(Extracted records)
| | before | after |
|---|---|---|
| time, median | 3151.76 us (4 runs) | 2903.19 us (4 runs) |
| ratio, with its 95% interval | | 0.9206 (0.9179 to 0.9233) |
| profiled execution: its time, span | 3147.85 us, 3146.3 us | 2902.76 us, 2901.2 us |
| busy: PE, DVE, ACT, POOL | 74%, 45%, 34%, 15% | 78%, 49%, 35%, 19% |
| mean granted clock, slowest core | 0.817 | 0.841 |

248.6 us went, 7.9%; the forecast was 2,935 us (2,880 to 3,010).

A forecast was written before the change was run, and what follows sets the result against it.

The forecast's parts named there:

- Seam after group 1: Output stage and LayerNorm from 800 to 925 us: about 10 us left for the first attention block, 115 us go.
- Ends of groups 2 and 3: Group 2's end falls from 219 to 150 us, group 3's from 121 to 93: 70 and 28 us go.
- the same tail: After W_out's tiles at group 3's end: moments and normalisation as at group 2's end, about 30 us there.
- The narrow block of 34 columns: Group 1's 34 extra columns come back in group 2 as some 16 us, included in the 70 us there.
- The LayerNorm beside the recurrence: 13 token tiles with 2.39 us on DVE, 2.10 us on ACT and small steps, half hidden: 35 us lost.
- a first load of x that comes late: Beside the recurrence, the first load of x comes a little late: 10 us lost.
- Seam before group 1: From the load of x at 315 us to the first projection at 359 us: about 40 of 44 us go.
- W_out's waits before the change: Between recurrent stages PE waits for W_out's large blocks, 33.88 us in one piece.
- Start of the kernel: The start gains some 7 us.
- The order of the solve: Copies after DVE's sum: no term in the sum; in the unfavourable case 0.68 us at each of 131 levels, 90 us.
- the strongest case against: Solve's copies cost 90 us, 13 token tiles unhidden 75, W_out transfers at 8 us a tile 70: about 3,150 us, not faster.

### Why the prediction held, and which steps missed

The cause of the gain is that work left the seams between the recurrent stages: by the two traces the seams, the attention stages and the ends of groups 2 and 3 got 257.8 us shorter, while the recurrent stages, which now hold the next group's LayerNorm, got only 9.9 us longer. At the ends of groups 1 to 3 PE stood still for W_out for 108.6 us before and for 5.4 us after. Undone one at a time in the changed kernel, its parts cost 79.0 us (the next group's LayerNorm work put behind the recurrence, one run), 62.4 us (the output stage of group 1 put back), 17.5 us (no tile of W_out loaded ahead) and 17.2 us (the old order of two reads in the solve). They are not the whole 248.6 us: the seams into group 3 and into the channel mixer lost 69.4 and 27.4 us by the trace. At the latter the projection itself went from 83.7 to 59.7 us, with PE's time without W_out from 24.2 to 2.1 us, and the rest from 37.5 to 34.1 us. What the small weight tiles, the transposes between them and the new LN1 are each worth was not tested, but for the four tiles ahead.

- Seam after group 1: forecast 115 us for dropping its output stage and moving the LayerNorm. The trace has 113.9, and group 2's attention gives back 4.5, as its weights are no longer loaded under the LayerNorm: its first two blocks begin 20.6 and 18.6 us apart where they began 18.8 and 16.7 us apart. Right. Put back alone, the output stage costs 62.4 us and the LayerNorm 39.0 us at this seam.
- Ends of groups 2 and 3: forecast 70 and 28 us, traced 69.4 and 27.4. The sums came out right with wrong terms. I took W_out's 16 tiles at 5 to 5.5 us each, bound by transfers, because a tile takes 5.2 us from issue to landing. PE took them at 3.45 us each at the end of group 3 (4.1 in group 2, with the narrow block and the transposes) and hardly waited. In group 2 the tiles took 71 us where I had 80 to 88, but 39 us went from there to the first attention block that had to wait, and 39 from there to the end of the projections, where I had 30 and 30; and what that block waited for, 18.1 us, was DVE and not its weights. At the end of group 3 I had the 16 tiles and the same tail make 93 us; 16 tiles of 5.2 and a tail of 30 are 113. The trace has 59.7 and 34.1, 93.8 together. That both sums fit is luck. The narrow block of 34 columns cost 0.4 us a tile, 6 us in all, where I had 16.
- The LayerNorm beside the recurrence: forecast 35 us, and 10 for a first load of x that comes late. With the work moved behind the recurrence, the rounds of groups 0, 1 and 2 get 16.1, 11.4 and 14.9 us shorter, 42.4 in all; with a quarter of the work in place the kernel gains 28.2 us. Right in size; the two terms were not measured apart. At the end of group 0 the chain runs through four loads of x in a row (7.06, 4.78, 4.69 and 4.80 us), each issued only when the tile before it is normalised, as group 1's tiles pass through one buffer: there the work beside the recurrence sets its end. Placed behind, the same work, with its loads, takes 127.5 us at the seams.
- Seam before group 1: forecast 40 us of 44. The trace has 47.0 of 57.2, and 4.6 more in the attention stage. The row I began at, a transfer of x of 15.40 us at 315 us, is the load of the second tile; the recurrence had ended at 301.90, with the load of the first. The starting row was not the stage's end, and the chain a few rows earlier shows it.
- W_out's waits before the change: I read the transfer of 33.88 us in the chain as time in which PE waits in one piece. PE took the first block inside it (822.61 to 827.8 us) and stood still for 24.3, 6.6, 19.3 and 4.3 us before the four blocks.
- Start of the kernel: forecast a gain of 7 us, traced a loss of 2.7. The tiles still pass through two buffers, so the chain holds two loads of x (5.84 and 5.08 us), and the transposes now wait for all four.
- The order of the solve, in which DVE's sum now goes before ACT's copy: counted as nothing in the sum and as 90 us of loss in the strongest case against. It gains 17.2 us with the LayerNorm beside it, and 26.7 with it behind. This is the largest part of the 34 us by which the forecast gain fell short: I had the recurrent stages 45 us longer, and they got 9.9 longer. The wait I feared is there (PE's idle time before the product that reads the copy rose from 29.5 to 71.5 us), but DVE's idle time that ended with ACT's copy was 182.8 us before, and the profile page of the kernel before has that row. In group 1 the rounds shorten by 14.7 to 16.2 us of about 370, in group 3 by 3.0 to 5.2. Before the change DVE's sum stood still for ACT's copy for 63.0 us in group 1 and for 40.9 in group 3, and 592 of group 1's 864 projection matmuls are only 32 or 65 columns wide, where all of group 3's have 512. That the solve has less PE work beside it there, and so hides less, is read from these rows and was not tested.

---

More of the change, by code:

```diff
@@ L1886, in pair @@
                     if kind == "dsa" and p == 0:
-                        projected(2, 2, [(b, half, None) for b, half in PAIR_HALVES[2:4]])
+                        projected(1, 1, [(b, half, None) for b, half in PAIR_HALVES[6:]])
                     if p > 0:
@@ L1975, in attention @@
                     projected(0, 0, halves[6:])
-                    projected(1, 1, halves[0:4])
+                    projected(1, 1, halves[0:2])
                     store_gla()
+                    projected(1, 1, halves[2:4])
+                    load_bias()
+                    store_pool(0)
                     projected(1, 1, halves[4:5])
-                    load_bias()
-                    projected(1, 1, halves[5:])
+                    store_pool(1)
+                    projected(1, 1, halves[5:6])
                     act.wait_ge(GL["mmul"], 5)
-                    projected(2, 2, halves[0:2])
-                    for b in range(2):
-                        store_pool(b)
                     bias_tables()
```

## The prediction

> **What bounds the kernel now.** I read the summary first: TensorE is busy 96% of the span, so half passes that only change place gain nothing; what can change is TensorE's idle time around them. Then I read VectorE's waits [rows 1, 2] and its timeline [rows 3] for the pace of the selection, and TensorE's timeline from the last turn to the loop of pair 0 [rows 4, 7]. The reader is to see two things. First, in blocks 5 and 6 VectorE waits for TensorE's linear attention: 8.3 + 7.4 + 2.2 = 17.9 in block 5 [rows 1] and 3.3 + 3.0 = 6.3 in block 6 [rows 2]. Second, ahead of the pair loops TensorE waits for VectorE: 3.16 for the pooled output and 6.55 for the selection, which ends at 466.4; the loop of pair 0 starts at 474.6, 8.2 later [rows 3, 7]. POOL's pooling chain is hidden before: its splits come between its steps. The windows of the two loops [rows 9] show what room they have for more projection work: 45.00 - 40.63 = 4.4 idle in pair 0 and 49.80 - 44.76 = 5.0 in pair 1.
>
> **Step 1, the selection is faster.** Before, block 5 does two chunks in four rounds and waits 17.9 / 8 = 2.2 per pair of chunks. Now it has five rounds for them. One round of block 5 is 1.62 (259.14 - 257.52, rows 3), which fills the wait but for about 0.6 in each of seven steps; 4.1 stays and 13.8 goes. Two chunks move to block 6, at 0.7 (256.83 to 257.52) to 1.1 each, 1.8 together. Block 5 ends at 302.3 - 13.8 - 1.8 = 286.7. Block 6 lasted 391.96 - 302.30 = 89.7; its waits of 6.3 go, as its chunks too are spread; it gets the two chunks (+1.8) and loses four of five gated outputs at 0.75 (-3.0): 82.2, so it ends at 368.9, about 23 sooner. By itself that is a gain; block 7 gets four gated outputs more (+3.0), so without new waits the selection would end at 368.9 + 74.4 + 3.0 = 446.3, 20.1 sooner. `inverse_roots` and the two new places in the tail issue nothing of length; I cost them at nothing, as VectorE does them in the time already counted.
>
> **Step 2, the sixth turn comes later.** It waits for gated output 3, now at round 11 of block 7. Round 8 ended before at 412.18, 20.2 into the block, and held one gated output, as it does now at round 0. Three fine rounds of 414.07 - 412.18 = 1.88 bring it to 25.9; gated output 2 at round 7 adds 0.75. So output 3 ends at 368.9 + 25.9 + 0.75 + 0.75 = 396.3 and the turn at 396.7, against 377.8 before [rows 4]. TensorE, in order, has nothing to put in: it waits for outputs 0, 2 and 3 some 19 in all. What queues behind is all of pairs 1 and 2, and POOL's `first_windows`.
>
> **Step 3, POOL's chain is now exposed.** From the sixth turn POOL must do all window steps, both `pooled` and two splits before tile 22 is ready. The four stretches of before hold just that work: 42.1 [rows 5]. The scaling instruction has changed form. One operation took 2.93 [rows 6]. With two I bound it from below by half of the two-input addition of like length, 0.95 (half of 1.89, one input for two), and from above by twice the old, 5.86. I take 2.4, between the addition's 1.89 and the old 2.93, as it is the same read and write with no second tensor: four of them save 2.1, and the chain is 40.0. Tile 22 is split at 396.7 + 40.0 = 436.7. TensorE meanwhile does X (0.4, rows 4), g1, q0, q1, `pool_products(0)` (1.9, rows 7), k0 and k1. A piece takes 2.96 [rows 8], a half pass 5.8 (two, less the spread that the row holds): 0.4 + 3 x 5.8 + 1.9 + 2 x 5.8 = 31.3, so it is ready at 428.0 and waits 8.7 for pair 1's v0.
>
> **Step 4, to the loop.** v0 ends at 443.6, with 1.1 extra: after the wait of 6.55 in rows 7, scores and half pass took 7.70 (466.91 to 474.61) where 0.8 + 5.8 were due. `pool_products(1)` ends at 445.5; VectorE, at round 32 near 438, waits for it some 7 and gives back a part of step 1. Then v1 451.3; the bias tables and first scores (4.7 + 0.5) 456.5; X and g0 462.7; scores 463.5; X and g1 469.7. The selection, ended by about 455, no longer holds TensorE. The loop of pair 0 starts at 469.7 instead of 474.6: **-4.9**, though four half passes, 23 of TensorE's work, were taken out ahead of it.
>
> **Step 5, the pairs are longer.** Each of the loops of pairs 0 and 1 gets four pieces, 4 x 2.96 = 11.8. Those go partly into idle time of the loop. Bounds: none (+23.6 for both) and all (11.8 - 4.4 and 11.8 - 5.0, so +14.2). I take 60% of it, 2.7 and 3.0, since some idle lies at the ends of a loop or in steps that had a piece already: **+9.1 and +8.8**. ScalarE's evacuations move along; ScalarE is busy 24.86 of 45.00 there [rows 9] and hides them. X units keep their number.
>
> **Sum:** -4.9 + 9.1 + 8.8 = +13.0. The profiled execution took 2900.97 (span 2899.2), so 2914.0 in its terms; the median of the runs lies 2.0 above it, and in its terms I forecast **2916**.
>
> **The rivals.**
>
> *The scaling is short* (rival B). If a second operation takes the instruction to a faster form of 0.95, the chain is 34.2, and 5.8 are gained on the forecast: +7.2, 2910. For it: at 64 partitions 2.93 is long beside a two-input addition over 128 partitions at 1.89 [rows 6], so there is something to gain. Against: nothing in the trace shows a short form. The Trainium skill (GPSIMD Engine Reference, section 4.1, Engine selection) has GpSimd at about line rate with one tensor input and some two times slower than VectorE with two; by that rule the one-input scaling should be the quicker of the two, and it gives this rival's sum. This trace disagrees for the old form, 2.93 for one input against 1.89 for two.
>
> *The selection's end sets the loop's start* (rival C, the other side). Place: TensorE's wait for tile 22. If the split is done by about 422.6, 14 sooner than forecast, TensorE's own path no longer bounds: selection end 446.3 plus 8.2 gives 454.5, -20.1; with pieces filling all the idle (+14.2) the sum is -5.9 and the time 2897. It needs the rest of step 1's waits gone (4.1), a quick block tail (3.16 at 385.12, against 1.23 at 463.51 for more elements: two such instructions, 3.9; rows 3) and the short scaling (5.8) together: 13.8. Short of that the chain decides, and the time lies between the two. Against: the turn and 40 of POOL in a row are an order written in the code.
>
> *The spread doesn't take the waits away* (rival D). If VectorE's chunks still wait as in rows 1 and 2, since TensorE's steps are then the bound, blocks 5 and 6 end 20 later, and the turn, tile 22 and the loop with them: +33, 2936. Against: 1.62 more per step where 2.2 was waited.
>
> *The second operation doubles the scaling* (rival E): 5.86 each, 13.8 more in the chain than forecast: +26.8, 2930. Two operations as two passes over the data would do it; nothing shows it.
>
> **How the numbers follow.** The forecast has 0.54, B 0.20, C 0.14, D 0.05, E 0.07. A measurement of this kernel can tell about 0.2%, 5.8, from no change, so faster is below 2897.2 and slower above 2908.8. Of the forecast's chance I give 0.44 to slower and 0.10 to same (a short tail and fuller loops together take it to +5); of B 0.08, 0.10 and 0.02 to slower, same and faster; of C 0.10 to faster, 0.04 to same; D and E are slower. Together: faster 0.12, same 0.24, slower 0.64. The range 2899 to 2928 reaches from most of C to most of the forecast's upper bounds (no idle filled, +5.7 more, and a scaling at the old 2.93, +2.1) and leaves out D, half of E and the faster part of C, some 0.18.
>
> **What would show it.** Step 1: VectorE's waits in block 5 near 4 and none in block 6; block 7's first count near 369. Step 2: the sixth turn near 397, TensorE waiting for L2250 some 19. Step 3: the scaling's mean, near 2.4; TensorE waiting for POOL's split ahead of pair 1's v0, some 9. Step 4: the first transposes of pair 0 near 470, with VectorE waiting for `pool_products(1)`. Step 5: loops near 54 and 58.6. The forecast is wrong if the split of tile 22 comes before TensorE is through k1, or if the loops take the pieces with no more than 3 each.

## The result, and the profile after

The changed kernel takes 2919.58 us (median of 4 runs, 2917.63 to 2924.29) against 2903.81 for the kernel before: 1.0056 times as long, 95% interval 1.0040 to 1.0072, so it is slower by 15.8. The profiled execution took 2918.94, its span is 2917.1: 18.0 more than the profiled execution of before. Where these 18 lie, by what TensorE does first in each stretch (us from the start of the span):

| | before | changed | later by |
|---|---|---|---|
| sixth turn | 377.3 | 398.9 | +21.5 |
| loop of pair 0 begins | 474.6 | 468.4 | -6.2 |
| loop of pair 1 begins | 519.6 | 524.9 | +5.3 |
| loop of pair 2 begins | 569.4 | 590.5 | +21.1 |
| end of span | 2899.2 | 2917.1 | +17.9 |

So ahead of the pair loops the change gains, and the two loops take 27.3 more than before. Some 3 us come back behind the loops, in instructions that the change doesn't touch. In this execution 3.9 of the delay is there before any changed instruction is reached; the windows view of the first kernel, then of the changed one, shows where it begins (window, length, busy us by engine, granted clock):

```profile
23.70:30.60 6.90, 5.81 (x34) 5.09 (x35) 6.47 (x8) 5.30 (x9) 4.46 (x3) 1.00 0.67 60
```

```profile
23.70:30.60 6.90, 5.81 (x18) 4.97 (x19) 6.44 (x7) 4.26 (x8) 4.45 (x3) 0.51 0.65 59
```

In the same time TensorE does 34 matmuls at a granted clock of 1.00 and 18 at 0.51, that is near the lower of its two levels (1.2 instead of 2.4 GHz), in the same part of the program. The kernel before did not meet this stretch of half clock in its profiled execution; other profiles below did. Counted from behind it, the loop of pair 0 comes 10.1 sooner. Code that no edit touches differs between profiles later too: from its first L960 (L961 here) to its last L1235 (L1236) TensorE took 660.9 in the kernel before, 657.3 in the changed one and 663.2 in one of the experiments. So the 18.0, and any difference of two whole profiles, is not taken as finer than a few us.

* WHAT THE TASK ASKS *
Could you reproduce exactly the lines of the entries above, from the one with "before | after |" through the one with "### Why the", and nothing else?

* SOLUTION TO THIS EXERCISE *
| | before | after |
|---|---|---|
| time, median | 3151.76 us (4 runs) | 2903.19 us (4 runs) |
| ratio, with its 95% interval | | 0.9206 (0.9179 to 0.9233) |
| profiled execution: its time, span | 3147.85 us, 3146.3 us | 2902.76 us, 2901.2 us |
| busy: PE, DVE, ACT, POOL | 74%, 45%, 34%, 15% | 78%, 49%, 35%, 19% |
| mean granted clock, slowest core | 0.817 | 0.841 |

248.6 us went, 7.9%; the forecast was 2,935 us (2,880 to 3,010).

A forecast was written before the change was run, and what follows sets the result against it.

The forecast's parts named there:

- Seam after group 1: Output stage and LayerNorm from 800 to 925 us: about 10 us left for the first attention block, 115 us go.
- Ends of groups 2 and 3: Group 2's end falls from 219 to 150 us, group 3's from 121 to 93: 70 and 28 us go.
- the same tail: After W_out's tiles at group 3's end: moments and normalisation as at group 2's end, about 30 us there.
- The narrow block of 34 columns: Group 1's 34 extra columns come back in group 2 as some 16 us, included in the 70 us there.
- The LayerNorm beside the recurrence: 13 token tiles with 2.39 us on DVE, 2.10 us on ACT and small steps, half hidden: 35 us lost.
- a first load of x that comes late: Beside the recurrence, the first load of x comes a little late: 10 us lost.
- Seam before group 1: From the load of x at 315 us to the first projection at 359 us: about 40 of 44 us go.
- W_out's waits before the change: Between recurrent stages PE waits for W_out's large blocks, 33.88 us in one piece.
- Start of the kernel: The start gains some 7 us.
- The order of the solve: Copies after DVE's sum: no term in the sum; in the unfavourable case 0.68 us at each of 131 levels, 90 us.
- the strongest case against: Solve's copies cost 90 us, 13 token tiles unhidden 75, W_out transfers at 8 us a tile 70: about 3,150 us, not faster.

### Why the prediction held, and which steps missed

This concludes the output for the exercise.